→ **DESCRIPTION OF THE TASK**: Within the records below, how many lines contain "multiplying"? The answer is that number alone.

Records from a collection
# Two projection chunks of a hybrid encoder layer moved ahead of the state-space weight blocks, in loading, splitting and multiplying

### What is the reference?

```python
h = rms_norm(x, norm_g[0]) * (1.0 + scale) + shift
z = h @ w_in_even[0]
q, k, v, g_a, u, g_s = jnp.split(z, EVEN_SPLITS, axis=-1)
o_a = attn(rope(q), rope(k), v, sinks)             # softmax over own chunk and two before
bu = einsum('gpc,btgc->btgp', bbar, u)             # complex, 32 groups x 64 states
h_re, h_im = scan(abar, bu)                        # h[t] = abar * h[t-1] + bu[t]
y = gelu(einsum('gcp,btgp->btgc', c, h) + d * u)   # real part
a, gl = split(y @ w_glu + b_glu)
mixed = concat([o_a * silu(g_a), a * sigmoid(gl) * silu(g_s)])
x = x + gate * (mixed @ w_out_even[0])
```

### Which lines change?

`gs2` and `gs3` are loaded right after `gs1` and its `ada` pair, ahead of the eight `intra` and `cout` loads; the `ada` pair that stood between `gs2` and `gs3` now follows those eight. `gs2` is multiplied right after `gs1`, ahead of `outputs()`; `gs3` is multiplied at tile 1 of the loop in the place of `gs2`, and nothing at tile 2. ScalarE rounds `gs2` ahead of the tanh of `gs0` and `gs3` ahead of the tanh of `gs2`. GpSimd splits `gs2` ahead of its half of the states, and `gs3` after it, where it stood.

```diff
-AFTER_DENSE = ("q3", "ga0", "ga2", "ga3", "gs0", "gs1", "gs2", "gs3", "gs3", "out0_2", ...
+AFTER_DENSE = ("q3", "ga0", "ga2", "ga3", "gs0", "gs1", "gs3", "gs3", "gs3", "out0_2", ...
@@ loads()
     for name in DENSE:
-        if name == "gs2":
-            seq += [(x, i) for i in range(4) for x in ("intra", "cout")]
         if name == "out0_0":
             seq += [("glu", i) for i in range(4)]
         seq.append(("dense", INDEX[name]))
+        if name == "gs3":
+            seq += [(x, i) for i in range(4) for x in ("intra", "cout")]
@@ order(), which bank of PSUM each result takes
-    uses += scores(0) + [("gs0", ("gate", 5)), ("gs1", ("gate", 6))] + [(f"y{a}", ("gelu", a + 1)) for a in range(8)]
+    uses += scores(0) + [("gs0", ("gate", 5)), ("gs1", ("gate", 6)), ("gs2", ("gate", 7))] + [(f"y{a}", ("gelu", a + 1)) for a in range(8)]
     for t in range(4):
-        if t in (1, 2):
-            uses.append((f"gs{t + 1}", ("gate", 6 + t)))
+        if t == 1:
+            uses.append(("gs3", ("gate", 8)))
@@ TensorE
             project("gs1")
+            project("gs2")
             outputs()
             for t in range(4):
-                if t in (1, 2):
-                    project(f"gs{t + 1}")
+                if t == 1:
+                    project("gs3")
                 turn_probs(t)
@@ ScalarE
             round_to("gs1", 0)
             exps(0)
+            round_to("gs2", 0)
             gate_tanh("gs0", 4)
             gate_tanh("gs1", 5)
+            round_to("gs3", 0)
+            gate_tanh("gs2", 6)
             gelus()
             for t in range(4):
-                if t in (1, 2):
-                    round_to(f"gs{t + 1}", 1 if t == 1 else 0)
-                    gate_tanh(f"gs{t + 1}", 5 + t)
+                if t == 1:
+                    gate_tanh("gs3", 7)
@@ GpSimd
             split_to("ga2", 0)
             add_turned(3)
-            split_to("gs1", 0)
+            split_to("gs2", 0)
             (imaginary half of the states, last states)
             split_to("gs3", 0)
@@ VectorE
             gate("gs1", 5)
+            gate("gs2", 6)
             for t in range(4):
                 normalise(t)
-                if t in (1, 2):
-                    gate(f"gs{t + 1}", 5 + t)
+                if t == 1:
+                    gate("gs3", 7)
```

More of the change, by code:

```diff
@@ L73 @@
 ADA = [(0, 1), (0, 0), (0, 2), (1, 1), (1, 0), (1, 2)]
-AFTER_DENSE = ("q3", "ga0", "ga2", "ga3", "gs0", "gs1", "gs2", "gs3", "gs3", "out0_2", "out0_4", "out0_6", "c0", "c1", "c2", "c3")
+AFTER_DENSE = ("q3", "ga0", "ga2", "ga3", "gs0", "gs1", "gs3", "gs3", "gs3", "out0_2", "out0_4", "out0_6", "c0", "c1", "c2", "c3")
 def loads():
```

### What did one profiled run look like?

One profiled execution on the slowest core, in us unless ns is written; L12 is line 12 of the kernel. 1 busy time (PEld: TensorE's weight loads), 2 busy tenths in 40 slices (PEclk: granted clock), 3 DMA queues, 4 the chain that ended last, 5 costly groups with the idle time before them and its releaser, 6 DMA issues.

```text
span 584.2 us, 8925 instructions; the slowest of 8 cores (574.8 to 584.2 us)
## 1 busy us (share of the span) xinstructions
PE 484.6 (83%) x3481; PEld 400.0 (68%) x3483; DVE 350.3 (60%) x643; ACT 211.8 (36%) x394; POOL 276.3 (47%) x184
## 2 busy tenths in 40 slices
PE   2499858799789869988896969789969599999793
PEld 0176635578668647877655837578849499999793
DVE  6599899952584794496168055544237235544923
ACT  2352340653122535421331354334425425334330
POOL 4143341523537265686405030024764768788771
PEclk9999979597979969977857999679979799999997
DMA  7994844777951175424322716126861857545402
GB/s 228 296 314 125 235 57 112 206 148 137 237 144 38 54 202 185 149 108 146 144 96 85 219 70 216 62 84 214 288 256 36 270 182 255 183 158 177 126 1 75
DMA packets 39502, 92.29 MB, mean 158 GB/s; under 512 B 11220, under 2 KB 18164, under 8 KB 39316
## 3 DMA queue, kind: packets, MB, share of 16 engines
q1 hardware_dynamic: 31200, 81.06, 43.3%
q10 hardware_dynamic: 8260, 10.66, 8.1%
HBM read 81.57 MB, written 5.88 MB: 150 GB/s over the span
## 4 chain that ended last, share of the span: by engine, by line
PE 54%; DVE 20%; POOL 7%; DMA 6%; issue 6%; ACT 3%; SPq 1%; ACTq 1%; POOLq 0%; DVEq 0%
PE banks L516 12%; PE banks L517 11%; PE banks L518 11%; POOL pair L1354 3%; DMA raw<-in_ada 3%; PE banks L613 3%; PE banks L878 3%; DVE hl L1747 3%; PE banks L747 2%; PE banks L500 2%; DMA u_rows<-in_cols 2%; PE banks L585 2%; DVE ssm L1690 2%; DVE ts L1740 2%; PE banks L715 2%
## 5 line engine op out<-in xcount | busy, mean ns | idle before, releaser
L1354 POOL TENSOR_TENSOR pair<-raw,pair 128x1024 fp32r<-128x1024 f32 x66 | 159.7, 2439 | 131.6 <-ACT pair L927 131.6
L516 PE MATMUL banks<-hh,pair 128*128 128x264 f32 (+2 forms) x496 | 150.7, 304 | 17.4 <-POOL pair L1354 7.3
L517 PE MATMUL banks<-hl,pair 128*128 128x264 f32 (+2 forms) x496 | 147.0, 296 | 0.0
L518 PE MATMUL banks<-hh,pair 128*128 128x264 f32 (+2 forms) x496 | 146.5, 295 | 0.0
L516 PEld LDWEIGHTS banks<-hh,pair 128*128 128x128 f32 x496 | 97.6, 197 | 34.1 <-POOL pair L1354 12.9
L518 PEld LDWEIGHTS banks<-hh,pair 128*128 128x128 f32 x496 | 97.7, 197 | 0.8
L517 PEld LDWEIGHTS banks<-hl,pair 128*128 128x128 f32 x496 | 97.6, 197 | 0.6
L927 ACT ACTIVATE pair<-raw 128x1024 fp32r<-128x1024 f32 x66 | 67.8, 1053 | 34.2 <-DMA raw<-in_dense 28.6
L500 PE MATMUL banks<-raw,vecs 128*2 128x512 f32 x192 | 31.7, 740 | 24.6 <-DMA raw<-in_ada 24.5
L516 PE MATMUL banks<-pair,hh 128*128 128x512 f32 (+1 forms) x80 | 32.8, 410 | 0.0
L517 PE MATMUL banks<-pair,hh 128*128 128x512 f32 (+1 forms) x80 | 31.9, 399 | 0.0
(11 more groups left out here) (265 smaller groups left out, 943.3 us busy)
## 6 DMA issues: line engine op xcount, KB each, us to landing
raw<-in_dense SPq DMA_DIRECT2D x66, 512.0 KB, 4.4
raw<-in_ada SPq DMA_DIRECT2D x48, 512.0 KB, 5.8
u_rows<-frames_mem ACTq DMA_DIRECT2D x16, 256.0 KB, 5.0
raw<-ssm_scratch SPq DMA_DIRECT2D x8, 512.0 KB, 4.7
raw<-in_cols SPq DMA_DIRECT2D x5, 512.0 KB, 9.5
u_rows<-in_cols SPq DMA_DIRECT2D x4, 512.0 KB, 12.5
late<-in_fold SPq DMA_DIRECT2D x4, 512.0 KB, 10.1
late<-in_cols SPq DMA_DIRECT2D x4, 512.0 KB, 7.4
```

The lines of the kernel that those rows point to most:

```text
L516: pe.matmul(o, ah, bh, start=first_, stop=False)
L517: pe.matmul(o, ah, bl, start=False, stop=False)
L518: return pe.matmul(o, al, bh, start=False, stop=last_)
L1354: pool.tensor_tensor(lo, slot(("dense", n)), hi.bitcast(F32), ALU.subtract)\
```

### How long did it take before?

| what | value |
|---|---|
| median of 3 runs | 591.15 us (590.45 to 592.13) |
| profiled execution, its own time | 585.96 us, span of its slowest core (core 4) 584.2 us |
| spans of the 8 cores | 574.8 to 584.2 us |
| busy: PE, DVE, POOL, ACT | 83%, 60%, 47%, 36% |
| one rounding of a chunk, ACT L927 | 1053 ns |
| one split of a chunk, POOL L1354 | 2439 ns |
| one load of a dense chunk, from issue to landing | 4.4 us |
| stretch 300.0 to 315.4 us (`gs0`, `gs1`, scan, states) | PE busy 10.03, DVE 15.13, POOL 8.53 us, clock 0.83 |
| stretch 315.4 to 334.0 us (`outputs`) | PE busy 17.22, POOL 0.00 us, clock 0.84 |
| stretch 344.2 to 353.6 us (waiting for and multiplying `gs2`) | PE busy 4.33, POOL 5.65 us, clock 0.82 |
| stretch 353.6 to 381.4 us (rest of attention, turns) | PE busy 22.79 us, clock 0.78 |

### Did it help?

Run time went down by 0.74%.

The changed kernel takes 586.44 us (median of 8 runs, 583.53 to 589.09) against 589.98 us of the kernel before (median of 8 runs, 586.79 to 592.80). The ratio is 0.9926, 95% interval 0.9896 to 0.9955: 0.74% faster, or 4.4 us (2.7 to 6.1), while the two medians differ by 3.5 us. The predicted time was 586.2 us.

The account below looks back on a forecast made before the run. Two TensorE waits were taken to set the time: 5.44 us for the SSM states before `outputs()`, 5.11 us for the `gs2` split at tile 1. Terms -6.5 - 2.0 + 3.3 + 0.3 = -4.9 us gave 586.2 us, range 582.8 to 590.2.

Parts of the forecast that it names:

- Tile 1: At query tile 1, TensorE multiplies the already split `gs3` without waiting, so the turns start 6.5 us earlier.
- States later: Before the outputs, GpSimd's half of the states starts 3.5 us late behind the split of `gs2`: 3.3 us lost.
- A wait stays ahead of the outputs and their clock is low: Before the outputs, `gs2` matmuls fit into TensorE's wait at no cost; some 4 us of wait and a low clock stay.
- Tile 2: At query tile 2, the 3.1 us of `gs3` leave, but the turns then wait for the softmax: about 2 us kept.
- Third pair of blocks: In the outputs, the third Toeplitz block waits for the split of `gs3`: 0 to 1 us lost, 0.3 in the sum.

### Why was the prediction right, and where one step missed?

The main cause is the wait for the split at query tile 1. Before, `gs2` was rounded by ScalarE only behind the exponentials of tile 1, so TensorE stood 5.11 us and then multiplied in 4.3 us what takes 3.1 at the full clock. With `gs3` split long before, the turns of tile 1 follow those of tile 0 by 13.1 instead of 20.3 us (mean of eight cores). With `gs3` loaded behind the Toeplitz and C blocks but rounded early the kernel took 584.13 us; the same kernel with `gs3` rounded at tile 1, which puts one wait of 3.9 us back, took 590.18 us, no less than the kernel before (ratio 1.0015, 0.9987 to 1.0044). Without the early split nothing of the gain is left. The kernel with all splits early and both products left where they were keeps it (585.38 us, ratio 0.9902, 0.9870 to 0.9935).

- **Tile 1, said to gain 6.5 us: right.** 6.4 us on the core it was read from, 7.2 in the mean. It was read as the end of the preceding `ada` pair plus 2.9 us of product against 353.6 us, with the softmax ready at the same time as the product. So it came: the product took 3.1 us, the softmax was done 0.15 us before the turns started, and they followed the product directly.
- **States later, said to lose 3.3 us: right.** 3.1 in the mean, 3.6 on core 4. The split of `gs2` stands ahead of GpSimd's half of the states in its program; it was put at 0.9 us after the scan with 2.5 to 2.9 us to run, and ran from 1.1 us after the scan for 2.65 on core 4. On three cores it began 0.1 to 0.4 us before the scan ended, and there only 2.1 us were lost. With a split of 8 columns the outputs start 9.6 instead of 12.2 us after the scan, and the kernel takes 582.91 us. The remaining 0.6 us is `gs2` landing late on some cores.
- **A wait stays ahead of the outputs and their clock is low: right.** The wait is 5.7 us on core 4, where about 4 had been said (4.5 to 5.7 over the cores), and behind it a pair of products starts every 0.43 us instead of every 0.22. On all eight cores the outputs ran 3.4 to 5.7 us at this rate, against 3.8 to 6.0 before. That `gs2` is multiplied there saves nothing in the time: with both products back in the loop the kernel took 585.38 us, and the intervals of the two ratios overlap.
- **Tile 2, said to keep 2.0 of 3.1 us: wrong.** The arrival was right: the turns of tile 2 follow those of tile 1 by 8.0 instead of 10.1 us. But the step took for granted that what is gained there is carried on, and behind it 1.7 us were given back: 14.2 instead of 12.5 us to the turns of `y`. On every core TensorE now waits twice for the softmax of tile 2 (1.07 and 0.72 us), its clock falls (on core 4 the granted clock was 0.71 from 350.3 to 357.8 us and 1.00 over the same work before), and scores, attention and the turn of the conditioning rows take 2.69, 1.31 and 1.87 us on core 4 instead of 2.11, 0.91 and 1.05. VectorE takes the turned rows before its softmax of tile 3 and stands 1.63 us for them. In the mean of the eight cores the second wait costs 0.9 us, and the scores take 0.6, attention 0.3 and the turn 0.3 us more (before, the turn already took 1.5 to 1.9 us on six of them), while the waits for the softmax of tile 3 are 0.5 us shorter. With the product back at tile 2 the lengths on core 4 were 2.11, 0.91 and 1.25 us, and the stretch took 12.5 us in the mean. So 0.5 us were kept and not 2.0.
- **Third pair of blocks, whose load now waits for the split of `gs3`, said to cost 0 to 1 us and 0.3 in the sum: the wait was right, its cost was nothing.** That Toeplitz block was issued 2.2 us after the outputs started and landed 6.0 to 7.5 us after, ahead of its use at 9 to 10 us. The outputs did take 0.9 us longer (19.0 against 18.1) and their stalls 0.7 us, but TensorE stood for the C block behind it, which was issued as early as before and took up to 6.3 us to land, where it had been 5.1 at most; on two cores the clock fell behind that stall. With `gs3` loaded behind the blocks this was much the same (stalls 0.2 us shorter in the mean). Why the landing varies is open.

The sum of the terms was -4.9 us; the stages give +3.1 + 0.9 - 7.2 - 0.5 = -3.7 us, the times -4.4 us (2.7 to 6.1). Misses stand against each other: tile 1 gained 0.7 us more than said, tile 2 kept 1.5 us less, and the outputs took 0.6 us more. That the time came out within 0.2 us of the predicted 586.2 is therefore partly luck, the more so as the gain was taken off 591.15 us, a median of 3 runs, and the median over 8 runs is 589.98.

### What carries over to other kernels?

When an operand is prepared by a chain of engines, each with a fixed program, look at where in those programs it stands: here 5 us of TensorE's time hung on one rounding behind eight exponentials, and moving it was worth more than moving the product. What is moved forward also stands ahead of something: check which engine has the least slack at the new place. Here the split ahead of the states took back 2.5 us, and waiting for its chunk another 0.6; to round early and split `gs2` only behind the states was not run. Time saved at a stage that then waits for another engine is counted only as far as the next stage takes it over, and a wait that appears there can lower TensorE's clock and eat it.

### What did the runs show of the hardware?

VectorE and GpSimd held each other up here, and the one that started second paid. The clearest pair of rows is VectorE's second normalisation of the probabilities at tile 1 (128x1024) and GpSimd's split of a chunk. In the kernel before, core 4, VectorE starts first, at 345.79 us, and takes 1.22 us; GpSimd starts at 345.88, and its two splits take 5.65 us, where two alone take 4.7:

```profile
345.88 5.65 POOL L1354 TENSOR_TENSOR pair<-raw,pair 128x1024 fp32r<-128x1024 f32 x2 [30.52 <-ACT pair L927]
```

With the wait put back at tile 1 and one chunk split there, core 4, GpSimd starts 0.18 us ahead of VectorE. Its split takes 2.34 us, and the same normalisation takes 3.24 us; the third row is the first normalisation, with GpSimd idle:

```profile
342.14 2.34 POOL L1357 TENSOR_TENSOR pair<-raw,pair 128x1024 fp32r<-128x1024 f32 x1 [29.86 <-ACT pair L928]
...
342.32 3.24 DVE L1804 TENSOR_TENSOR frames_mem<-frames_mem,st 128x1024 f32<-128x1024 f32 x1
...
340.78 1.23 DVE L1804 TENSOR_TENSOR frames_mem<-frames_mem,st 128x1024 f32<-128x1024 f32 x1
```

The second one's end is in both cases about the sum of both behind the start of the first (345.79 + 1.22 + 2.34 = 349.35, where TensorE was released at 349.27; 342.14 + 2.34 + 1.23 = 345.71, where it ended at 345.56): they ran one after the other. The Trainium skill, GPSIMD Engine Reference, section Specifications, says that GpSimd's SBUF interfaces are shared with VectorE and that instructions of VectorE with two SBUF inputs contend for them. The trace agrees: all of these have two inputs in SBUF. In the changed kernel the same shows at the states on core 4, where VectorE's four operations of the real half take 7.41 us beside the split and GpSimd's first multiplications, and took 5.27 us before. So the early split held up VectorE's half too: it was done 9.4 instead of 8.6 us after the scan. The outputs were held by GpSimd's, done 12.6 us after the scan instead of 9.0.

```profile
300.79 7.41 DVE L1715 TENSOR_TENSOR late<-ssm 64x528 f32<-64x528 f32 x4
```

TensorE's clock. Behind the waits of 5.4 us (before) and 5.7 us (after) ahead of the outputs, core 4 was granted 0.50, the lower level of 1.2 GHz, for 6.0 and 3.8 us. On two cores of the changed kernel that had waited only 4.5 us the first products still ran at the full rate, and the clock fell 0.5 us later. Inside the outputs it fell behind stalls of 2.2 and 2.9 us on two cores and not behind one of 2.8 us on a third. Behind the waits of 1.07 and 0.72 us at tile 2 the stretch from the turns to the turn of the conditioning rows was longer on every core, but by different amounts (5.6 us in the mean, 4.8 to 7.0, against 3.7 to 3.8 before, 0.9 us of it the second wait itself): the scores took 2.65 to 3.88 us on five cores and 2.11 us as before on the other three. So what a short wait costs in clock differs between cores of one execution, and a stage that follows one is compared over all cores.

→ **WRITTEN ANSWER**: 2